■ **ACTION ITEM**
If a line below includes the string "lines", copy it.

=== EXCERPTED DATA ===

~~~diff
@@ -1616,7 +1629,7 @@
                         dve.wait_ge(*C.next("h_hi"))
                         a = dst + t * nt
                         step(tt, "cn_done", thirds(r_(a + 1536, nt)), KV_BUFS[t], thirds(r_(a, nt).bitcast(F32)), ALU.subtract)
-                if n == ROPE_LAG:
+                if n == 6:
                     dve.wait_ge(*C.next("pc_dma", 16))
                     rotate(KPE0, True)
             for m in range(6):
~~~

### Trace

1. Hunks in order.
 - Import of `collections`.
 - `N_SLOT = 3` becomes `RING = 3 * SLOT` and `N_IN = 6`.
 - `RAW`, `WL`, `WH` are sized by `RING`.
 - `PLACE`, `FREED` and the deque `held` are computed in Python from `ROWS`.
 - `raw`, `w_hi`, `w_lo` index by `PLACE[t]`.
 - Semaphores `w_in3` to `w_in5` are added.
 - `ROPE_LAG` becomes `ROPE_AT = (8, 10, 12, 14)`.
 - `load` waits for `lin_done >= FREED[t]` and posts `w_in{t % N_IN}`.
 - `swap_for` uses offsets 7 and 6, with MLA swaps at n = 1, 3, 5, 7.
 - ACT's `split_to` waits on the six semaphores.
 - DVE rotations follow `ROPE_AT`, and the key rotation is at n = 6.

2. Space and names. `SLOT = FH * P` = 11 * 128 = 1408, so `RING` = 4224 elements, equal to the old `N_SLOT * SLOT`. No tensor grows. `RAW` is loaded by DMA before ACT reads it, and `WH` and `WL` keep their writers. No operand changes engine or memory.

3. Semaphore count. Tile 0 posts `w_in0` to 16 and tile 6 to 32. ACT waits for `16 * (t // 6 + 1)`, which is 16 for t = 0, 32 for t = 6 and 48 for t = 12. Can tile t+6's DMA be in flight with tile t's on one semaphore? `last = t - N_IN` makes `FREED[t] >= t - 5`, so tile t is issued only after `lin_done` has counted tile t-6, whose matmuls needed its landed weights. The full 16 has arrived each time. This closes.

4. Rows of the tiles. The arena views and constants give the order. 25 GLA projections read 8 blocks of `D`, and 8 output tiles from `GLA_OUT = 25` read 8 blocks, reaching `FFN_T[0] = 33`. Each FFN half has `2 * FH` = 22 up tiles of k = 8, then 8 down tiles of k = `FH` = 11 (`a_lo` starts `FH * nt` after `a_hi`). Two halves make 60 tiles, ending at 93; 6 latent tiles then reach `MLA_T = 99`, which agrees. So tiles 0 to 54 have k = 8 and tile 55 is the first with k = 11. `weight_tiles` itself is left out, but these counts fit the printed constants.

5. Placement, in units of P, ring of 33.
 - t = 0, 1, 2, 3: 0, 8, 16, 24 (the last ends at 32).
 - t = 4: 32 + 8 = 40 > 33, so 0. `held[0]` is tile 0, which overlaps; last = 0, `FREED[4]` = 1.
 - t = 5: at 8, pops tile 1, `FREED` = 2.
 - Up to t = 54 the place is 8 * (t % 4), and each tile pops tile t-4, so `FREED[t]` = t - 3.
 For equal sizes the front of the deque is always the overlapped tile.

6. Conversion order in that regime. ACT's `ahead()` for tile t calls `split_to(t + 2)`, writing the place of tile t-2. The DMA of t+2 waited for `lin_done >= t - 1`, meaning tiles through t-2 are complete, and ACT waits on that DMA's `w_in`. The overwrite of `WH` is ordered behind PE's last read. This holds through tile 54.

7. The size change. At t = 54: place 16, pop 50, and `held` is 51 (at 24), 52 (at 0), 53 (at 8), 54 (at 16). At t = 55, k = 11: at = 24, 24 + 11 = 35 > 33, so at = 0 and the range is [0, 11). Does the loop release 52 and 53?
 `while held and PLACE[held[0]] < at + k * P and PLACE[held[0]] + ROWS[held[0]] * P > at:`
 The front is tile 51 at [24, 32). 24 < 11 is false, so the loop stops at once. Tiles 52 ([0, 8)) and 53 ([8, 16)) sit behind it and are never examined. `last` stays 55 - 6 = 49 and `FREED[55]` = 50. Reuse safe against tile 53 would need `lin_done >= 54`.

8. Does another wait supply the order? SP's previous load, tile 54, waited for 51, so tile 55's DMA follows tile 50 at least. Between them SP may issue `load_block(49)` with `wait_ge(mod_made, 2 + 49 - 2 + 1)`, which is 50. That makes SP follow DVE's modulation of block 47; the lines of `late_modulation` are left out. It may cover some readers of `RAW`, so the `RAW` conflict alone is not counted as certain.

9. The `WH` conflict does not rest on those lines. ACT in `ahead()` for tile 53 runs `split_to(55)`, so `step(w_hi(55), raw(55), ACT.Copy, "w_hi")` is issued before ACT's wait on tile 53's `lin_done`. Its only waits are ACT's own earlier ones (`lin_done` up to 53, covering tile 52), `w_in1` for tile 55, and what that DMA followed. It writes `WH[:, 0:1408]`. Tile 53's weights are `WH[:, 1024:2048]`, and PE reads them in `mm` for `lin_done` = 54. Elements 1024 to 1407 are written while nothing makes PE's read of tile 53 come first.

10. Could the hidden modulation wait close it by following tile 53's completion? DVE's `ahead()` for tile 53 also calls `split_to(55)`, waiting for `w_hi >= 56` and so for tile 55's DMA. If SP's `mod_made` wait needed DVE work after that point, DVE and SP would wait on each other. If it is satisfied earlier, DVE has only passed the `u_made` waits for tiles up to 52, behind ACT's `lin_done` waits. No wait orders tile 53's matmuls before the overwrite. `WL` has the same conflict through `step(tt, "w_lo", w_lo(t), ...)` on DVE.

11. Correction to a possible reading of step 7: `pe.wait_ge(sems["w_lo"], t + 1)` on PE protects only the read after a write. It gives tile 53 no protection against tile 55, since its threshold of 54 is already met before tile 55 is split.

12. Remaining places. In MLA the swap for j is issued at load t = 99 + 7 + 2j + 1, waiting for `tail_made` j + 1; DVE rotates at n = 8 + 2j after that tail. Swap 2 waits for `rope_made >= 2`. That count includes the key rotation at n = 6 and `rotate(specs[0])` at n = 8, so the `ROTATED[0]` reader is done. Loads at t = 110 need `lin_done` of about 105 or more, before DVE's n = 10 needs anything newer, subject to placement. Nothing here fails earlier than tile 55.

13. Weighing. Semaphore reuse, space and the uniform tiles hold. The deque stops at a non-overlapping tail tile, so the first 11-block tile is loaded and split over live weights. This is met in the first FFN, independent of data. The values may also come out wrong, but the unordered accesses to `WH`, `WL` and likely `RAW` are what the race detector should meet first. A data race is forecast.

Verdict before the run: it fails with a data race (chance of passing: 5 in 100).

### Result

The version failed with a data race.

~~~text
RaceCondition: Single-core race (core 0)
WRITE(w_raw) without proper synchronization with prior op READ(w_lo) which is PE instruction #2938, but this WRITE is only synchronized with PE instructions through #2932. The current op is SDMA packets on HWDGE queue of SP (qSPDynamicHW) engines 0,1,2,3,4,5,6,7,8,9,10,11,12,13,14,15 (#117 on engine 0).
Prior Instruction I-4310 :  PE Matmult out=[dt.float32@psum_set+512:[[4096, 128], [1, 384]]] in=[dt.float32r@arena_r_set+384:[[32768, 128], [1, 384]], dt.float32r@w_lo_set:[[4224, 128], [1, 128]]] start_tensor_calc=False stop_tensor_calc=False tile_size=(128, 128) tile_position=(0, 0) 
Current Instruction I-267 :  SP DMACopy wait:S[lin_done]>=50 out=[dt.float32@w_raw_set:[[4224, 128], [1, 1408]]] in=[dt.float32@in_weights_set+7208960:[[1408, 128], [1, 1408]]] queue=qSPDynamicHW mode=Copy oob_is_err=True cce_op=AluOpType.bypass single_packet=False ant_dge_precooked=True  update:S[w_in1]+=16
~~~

===

■ **ANSWER AREA**
8. Does another wait supply the order? SP's previous load, tile 54, waited for 51, so tile 55's DMA follows tile 50 at least. Between them SP may issue `load_block(49)` with `wait_ge(mod_made, 2 + 49 - 2 + 1)`, which is 50. That makes SP follow DVE's modulation of block 47; the lines of `late_modulation` are left out. It may cover some readers of `RAW`, so the `RAW` conflict alone is not counted as certain.
9. The `WH` conflict does not rest on those lines. ACT in `ahead()` for tile 53 runs `split_to(55)`, so `step(w_hi(55), raw(55), ACT.Copy, "w_hi")` is issued before ACT's wait on tile 53's `lin_done`. Its only waits are ACT's own earlier ones (`lin_done` up to 53, covering tile 52), `w_in1` for tile 55, and what that DMA followed. It writes `WH[:, 0:1408]`. Tile 53's weights are `WH[:, 1024:2048]`, and PE reads them in `mm` for `lin_done` = 54. Elements 1024 to 1407 are written while nothing makes PE's read of tile 53 come first.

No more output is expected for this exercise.